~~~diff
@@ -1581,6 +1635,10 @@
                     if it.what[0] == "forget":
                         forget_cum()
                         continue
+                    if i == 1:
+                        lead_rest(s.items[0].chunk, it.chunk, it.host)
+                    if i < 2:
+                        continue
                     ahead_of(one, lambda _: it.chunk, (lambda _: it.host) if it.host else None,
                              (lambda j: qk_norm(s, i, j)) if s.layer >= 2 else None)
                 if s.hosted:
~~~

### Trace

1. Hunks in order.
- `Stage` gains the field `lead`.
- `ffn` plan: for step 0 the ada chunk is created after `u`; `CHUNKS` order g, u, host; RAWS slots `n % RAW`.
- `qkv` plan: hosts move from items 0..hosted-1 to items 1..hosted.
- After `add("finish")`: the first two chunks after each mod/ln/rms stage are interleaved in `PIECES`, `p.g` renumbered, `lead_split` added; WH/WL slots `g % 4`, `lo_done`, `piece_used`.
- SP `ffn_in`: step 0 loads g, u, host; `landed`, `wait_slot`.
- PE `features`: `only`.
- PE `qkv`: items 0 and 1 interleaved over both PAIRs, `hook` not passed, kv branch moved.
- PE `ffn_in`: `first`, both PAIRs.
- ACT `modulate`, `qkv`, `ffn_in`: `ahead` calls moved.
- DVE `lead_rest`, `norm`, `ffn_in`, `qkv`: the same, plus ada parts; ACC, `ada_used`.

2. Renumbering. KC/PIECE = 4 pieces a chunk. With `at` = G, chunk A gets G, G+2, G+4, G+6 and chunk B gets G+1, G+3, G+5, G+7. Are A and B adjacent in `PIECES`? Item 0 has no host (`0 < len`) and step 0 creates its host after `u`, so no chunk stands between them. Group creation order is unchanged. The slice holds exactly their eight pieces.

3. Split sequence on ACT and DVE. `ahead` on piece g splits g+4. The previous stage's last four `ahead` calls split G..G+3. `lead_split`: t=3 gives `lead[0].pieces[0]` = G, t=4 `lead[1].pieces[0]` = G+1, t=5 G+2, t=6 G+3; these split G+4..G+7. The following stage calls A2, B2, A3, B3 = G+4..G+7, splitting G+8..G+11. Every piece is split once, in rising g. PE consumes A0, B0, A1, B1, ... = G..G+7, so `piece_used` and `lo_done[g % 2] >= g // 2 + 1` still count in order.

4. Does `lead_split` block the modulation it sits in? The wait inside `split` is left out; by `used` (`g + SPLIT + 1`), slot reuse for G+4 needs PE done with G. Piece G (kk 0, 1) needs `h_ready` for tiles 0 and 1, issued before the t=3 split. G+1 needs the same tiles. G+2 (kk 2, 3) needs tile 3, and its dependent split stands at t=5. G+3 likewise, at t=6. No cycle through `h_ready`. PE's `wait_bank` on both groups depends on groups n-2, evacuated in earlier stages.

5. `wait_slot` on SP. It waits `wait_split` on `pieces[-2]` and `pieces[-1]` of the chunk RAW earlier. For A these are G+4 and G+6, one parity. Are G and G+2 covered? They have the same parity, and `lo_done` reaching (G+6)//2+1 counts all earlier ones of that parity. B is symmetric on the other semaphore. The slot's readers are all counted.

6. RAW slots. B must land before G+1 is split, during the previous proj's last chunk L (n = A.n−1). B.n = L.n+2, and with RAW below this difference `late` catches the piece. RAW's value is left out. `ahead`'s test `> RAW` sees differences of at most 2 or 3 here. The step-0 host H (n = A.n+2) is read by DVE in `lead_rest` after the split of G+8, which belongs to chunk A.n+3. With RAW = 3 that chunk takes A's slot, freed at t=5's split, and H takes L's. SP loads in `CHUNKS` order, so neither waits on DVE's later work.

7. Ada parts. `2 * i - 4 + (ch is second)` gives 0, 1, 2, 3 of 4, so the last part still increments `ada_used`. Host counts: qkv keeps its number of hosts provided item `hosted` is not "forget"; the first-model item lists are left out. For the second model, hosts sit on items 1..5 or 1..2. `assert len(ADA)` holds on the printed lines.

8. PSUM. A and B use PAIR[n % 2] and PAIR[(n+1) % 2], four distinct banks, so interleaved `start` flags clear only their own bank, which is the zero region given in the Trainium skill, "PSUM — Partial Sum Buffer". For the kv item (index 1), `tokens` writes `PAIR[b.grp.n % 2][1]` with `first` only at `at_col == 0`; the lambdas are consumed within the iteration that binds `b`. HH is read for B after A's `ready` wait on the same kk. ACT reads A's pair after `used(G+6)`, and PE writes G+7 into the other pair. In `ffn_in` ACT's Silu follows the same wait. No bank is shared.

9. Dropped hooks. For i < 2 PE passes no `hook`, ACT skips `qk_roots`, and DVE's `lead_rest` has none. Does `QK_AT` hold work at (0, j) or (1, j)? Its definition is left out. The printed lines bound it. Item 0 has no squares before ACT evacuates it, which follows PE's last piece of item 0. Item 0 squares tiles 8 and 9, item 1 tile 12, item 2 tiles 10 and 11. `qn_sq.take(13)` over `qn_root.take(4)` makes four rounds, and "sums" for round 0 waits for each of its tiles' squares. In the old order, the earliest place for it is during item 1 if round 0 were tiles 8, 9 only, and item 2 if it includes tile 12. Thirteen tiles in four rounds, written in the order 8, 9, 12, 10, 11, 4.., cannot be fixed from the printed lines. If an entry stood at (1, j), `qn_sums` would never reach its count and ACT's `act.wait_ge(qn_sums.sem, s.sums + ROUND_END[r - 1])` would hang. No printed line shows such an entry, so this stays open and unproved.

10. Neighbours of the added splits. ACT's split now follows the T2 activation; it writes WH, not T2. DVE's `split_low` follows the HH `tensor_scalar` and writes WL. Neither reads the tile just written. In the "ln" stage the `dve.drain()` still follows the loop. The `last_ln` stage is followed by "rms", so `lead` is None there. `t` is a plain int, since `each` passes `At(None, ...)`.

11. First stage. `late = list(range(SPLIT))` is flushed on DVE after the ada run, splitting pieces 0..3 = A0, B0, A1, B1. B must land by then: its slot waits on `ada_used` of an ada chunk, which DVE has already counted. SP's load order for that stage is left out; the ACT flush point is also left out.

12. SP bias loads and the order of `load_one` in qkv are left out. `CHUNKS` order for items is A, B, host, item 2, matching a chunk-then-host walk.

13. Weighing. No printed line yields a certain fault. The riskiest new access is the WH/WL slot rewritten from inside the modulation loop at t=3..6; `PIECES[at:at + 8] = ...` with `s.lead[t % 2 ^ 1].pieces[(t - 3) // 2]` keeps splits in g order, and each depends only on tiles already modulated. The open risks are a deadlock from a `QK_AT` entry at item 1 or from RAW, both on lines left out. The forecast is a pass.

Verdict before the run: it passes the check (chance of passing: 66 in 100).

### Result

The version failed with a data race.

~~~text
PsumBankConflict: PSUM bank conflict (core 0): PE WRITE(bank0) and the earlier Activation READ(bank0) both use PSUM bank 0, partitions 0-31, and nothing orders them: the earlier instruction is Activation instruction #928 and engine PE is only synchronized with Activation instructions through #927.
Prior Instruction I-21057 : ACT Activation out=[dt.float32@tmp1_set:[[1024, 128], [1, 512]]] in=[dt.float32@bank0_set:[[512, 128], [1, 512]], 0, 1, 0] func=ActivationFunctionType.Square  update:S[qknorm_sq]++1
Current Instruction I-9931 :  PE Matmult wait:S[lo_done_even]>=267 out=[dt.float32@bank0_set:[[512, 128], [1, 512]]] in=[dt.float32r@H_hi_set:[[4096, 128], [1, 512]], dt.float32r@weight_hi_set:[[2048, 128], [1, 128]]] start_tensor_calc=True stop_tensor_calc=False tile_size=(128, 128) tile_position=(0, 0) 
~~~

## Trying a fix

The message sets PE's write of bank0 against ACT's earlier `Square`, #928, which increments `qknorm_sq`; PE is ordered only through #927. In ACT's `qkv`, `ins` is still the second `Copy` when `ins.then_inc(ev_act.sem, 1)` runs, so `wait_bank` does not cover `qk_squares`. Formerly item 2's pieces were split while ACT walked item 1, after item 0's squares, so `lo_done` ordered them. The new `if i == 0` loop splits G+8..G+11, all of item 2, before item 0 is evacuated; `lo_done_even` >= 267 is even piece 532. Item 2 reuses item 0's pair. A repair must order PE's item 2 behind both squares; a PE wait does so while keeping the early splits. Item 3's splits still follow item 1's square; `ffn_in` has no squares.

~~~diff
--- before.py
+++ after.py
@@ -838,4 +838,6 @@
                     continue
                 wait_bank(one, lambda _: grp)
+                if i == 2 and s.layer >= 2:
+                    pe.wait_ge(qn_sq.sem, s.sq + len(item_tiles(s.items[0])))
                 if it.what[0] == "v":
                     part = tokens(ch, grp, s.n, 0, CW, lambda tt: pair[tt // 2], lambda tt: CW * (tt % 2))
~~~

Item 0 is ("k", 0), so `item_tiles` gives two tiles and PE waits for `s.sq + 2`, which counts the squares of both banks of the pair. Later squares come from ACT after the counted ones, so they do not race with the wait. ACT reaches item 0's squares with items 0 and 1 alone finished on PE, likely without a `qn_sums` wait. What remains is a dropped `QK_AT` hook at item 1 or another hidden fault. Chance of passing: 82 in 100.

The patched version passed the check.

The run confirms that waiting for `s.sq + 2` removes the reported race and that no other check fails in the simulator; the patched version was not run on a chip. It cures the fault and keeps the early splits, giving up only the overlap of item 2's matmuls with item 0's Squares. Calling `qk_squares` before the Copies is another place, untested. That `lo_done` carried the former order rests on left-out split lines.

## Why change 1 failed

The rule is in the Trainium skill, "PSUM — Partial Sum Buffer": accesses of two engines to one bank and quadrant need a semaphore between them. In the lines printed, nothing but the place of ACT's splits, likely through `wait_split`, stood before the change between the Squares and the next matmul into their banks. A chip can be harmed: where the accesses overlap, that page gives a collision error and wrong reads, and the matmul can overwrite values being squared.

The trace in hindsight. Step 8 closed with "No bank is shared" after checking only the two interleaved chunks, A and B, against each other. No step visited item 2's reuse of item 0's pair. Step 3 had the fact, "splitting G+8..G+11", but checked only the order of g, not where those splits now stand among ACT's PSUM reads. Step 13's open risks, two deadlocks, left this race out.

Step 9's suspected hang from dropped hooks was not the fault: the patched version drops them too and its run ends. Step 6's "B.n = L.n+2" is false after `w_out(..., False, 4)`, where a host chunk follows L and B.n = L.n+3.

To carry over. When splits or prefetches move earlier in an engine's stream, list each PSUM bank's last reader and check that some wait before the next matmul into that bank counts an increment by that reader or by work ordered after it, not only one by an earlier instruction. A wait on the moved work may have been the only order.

——

- **Work instructions**
Beginning at the line with "2. Renumbering. KC/PIECE" and stopping after the line with "are all counted.", please write out every line of the data above exactly and nothing else.

- **Your solution**
2. Renumbering. KC/PIECE = 4 pieces a chunk. With `at` = G, chunk A gets G, G+2, G+4, G+6 and chunk B gets G+1, G+3, G+5, G+7. Are A and B adjacent in `PIECES`? Item 0 has no host (`0 < len`) and step 0 creates its host after `u`, so no chunk stands between them. Group creation order is unchanged. The slice holds exactly their eight pieces.

3. Split sequence on ACT and DVE. `ahead` on piece g splits g+4. The previous stage's last four `ahead` calls split G..G+3. `lead_split`: t=3 gives `lead[0].pieces[0]` = G, t=4 `lead[1].pieces[0]` = G+1, t=5 G+2, t=6 G+3; these split G+4..G+7. The following stage calls A2, B2, A3, B3 = G+4..G+7, splitting G+8..G+11. Every piece is split once, in rising g. PE consumes A0, B0, A1, B1, ... = G..G+7, so `piece_used` and `lo_done[g % 2] >= g // 2 + 1` still count in order.

4. Does `lead_split` block the modulation it sits in? The wait inside `split` is left out; by `used` (`g + SPLIT + 1`), slot reuse for G+4 needs PE done with G. Piece G (kk 0, 1) needs `h_ready` for tiles 0 and 1, issued before the t=3 split. G+1 needs the same tiles. G+2 (kk 2, 3) needs tile 3, and its dependent split stands at t=5. G+3 likewise, at t=6. No cycle through `h_ready`. PE's `wait_bank` on both groups depends on groups n-2, evacuated in earlier stages.

5. `wait_slot` on SP. It waits `wait_split` on `pieces[-2]` and `pieces[-1]` of the chunk RAW earlier. For A these are G+4 and G+6, one parity. Are G and G+2 covered? They have the same parity, and `lo_done` reaching (G+6)//2+1 counts all earlier ones of that parity. B is symmetric on the other semaphore. The slot's readers are all counted.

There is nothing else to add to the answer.